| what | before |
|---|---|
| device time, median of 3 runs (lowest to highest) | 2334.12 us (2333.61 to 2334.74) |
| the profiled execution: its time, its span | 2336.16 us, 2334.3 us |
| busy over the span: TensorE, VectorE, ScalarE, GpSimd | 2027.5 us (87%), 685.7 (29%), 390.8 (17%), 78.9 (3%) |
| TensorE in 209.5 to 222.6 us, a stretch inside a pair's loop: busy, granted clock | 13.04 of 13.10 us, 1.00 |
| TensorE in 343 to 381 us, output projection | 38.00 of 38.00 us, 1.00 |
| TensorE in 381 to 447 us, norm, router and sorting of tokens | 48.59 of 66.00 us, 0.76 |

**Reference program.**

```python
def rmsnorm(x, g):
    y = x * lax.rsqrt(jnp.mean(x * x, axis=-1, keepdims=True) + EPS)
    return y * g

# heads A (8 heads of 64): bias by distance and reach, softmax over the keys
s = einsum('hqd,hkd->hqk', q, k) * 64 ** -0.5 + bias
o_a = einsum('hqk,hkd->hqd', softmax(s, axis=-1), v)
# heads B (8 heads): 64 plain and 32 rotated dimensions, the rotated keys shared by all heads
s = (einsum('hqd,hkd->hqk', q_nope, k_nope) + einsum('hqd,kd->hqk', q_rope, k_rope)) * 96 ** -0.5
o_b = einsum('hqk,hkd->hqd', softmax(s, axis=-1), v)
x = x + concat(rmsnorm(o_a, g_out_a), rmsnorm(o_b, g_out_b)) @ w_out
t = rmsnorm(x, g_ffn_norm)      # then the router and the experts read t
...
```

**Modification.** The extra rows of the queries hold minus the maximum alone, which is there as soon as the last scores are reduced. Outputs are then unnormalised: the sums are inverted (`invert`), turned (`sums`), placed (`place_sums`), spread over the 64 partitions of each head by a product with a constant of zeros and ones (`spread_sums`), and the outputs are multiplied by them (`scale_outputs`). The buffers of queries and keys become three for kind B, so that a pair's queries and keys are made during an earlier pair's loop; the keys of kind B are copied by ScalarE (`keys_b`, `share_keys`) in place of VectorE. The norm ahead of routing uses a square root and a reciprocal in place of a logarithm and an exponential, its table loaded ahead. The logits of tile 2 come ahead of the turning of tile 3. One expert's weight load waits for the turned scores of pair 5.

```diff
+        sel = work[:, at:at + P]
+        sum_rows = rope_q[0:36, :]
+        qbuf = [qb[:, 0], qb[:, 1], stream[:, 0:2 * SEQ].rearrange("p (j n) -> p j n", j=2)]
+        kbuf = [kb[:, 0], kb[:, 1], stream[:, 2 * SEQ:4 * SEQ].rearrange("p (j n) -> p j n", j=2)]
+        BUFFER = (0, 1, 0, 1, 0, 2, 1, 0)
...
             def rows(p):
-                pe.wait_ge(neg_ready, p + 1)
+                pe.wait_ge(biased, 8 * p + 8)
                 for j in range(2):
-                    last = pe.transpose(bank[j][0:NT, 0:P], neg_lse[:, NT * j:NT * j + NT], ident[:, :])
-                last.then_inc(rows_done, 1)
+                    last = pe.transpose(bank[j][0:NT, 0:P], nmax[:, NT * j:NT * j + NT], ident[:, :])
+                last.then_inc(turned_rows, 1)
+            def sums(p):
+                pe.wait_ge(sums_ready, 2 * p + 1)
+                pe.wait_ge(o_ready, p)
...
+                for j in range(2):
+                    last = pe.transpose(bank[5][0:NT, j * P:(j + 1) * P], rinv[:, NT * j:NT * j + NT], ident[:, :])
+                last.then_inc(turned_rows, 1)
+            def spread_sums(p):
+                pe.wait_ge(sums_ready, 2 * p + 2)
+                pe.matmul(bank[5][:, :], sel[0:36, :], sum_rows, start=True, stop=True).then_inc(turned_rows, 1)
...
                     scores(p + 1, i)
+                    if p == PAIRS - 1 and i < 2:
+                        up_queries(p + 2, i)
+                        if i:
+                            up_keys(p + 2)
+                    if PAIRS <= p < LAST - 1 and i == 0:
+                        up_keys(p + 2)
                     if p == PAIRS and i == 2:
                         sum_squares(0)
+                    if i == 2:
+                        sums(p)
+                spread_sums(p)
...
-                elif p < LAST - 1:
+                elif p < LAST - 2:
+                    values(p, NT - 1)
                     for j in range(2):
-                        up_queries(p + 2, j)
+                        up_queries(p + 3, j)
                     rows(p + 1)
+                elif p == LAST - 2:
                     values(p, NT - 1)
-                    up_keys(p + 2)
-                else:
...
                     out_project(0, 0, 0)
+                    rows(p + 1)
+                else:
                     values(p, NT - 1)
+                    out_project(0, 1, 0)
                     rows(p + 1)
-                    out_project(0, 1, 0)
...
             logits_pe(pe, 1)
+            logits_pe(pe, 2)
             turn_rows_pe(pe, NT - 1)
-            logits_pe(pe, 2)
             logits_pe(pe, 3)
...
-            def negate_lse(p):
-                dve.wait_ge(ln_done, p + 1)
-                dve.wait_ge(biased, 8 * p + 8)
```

______________________________

[Required work] Work out how many lines of the material include the word "over", then answer with that number alone.

[Result below] 3